### Problem statement
Below are entries. Reproduce exactly the lines between the line holding "B, S, H, dk = q1.shape" and the line holding "k1 = partial_rope(rms_norm(k1, k_norm), cos, sin)", inclusive, and only those.

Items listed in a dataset
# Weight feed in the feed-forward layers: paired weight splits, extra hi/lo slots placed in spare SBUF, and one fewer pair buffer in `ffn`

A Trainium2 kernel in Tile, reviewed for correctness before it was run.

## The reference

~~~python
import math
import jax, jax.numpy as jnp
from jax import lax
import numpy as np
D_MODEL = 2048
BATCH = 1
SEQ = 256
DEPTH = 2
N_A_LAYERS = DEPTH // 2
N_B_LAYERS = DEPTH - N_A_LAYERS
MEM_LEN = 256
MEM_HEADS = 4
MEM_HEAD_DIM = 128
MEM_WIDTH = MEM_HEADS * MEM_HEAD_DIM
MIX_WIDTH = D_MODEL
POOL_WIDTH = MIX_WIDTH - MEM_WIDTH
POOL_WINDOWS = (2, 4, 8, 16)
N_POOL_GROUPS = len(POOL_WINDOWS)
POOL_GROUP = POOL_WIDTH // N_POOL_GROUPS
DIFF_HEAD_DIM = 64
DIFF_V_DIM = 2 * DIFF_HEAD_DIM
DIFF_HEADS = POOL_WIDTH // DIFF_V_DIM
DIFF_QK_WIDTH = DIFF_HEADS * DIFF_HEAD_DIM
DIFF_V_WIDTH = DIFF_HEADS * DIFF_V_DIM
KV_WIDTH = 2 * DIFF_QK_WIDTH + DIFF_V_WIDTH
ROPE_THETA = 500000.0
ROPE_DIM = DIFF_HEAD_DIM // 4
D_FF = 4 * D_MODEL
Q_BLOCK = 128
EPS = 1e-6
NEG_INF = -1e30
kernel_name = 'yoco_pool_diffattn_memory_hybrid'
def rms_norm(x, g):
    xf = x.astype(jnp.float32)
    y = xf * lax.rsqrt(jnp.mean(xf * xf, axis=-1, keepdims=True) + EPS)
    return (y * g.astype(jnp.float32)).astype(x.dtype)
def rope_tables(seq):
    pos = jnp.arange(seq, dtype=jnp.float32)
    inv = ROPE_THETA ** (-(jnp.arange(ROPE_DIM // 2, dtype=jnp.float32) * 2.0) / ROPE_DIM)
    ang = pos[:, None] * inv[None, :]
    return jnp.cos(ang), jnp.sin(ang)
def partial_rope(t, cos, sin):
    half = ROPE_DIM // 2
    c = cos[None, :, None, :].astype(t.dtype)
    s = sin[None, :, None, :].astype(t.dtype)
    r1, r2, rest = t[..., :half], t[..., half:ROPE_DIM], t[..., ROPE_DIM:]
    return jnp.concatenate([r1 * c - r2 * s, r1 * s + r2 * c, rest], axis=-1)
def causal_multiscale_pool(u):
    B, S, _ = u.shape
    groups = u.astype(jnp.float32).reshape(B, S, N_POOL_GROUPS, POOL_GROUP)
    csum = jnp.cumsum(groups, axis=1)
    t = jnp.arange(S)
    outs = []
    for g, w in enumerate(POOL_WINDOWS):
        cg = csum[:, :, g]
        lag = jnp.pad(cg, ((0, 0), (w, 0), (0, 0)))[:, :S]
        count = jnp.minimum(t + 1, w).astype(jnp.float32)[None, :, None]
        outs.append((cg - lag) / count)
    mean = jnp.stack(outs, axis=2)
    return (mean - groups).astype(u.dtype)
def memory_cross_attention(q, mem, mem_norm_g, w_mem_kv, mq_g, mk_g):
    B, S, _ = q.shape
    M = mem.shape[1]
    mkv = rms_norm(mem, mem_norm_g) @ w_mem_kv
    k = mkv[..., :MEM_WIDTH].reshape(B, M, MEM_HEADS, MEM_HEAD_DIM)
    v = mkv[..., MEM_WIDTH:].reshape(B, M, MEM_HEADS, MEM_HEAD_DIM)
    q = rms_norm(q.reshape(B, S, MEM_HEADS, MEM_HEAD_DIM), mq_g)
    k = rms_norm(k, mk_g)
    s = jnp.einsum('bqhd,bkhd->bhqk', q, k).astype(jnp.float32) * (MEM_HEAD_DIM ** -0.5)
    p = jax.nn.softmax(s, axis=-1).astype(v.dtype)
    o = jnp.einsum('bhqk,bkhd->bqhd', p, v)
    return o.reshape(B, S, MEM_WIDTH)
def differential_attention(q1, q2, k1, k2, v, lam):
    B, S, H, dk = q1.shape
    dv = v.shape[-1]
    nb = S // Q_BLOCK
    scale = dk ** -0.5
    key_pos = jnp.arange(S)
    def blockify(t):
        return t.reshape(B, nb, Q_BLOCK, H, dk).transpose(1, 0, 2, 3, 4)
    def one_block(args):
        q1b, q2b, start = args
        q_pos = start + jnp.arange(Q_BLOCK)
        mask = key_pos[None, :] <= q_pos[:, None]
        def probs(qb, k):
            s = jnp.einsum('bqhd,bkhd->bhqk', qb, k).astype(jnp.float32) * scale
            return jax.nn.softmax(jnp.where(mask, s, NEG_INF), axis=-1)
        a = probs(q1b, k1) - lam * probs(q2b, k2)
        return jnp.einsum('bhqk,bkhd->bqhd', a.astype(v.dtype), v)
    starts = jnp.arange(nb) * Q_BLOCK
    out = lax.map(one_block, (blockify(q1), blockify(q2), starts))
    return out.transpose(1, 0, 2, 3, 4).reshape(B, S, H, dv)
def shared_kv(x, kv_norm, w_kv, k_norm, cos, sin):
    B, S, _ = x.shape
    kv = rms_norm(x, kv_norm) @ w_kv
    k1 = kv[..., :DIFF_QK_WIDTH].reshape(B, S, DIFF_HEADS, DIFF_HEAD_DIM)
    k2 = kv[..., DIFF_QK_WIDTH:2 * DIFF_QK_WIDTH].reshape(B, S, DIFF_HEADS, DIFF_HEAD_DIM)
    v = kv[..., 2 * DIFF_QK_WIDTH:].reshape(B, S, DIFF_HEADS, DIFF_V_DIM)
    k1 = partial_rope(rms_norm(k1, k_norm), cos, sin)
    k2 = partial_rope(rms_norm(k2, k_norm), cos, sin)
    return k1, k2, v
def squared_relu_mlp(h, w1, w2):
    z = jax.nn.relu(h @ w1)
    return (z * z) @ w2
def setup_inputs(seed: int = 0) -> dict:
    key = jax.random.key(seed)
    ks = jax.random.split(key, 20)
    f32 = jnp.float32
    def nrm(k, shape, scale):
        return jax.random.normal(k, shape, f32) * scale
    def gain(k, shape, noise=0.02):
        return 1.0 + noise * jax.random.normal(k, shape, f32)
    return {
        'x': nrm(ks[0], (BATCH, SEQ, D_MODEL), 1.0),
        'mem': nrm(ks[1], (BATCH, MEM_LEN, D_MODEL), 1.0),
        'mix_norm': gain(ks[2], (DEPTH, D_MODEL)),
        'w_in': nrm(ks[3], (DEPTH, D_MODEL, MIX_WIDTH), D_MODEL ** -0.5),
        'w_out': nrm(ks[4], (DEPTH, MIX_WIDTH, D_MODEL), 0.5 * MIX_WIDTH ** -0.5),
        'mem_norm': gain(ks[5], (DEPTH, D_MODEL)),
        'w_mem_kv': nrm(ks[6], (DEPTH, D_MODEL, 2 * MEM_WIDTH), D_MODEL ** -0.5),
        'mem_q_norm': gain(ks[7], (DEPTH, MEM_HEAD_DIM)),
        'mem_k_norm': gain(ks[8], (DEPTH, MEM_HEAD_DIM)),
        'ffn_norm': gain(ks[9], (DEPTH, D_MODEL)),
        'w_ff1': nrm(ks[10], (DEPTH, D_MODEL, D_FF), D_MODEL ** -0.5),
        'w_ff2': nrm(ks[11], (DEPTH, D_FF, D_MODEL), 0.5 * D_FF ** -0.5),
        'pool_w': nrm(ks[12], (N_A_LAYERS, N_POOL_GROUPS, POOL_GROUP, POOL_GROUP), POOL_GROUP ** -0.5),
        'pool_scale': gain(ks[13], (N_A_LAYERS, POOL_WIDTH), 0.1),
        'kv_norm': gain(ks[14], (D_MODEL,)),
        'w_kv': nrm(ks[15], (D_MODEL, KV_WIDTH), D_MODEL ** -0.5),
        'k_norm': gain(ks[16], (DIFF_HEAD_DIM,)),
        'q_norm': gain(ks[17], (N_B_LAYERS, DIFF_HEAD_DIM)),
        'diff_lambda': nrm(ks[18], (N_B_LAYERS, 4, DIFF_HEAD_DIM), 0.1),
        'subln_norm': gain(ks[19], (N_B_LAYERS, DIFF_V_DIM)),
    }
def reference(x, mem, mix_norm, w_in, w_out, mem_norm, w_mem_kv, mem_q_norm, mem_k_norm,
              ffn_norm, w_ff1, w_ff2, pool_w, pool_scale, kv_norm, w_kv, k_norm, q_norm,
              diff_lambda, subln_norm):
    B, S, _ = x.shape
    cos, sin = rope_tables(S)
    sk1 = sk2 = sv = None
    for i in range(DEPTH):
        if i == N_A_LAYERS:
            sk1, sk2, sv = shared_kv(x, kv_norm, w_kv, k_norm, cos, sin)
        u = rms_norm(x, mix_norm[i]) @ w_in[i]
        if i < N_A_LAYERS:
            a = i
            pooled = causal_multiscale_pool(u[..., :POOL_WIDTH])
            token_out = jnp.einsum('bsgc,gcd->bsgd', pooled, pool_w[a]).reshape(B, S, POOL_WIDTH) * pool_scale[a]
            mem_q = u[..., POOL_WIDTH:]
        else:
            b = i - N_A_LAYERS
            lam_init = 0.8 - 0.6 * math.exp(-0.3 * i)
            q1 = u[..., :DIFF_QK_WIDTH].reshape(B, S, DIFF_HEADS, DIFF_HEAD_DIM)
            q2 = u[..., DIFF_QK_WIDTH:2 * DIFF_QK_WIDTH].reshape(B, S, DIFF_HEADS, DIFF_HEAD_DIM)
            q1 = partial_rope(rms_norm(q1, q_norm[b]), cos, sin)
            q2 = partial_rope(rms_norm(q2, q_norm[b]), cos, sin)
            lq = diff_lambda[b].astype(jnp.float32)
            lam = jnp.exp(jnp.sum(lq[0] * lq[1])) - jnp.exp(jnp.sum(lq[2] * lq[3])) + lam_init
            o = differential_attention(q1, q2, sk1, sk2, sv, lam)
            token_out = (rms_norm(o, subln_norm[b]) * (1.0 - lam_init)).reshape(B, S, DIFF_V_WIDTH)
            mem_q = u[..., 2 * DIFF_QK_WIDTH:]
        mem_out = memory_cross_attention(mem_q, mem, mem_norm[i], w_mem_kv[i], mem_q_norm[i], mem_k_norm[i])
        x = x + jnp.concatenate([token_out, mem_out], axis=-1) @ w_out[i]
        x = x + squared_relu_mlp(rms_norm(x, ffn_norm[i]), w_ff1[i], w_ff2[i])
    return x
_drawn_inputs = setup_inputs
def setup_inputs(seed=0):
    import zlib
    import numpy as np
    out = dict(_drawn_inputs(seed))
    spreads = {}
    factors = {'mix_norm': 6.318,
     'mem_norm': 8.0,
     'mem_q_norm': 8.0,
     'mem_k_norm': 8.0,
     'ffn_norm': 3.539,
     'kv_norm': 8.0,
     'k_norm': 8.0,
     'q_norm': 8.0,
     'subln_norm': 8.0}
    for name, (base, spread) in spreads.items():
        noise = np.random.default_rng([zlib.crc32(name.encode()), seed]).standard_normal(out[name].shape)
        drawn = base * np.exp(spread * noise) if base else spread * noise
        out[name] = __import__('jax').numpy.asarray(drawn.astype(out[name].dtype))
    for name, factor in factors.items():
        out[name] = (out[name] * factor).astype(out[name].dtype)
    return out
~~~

### Result
    B, S, H, dk = q1.shape
    dv = v.shape[-1]
    nb = S // Q_BLOCK
    scale = dk ** -0.5
    key_pos = jnp.arange(S)
    def blockify(t):
        return t.reshape(B, nb, Q_BLOCK, H, dk).transpose(1, 0, 2, 3, 4)
    def one_block(args):
        q1b, q2b, start = args
        q_pos = start + jnp.arange(Q_BLOCK)
        mask = key_pos[None, :] <= q_pos[:, None]
        def probs(qb, k):
            s = jnp.einsum('bqhd,bkhd->bhqk', qb, k).astype(jnp.float32) * scale
            return jax.nn.softmax(jnp.where(mask, s, NEG_INF), axis=-1)
        a = probs(q1b, k1) - lam * probs(q2b, k2)
        return jnp.einsum('bhqk,bkhd->bqhd', a.astype(v.dtype), v)
    starts = jnp.arange(nb) * Q_BLOCK
    out = lax.map(one_block, (blockify(q1), blockify(q2), starts))
    return out.transpose(1, 0, 2, 3, 4).reshape(B, S, H, dv)
def shared_kv(x, kv_norm, w_kv, k_norm, cos, sin):
    B, S, _ = x.shape
    kv = rms_norm(x, kv_norm) @ w_kv
    k1 = kv[..., :DIFF_QK_WIDTH].reshape(B, S, DIFF_HEADS, DIFF_HEAD_DIM)
    k2 = kv[..., DIFF_QK_WIDTH:2 * DIFF_QK_WIDTH].reshape(B, S, DIFF_HEADS, DIFF_HEAD_DIM)
    v = kv[..., 2 * DIFF_QK_WIDTH:].reshape(B, S, DIFF_HEADS, DIFF_V_DIM)
    k1 = partial_rope(rms_norm(k1, k_norm), cos, sin)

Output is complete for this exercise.